■ Assignment ■
Read through the entries below and copy each line where "list" turns up.

■ Recorded data ■
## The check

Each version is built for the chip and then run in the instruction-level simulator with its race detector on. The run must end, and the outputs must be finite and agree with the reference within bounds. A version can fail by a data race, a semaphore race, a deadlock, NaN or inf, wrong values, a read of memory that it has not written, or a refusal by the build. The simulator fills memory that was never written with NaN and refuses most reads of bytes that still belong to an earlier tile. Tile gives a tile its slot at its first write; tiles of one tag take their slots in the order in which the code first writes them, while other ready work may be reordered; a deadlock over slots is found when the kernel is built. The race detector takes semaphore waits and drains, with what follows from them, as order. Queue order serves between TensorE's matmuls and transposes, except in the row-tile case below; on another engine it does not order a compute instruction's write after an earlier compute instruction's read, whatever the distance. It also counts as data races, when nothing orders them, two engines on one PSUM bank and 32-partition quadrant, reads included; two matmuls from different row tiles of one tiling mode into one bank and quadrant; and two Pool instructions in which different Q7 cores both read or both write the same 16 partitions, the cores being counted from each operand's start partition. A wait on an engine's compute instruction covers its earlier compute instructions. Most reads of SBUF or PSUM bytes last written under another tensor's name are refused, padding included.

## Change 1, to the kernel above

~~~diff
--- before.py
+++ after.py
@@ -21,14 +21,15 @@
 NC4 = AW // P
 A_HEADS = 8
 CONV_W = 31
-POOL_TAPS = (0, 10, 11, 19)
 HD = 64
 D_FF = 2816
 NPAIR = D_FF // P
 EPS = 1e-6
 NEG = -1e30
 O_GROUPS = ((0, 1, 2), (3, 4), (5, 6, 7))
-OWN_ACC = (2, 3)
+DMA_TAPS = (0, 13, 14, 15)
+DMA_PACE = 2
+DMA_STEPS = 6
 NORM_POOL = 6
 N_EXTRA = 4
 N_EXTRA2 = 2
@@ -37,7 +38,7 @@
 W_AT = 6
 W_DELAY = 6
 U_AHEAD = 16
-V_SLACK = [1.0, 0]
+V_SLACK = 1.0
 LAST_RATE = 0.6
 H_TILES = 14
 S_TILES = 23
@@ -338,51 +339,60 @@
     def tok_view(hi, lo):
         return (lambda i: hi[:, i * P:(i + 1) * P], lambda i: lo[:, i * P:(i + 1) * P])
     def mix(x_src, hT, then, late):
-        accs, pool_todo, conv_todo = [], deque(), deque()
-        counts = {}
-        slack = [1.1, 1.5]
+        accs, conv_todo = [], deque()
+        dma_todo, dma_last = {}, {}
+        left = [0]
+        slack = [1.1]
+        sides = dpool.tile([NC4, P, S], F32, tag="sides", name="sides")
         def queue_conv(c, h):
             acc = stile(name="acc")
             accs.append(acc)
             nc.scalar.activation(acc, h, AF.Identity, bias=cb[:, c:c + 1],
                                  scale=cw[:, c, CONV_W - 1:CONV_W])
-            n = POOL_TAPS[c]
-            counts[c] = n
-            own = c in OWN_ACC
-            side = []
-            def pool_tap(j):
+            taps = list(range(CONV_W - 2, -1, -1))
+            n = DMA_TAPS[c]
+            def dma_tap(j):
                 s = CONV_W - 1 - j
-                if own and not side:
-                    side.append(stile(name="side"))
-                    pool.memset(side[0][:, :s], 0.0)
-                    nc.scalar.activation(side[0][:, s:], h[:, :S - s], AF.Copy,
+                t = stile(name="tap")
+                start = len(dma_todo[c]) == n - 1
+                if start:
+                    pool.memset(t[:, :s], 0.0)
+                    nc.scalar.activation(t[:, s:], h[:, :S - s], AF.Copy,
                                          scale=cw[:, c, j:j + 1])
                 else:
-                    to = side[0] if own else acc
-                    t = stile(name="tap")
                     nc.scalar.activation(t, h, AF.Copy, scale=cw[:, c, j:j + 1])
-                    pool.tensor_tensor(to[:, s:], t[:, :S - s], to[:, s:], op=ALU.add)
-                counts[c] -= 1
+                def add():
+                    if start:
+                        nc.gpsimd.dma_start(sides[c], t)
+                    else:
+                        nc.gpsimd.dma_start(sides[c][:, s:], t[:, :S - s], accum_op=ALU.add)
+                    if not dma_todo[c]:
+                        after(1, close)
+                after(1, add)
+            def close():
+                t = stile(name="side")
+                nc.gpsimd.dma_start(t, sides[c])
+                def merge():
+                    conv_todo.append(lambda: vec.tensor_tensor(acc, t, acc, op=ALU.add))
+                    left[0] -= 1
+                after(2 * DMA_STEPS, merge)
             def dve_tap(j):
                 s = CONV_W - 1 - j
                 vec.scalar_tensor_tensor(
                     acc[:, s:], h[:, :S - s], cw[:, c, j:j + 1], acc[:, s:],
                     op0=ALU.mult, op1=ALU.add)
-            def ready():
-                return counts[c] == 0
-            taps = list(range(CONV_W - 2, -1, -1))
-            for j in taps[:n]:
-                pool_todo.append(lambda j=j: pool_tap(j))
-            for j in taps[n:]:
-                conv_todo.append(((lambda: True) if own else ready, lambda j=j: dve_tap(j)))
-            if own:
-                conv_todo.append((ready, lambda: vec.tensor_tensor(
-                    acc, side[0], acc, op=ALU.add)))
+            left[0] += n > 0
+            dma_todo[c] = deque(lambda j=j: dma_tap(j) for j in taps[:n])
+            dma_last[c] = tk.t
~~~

■ Exercise result ■
+            taps = list(range(CONV_W - 2, -1, -1))
-            taps = list(range(CONV_W - 2, -1, -1))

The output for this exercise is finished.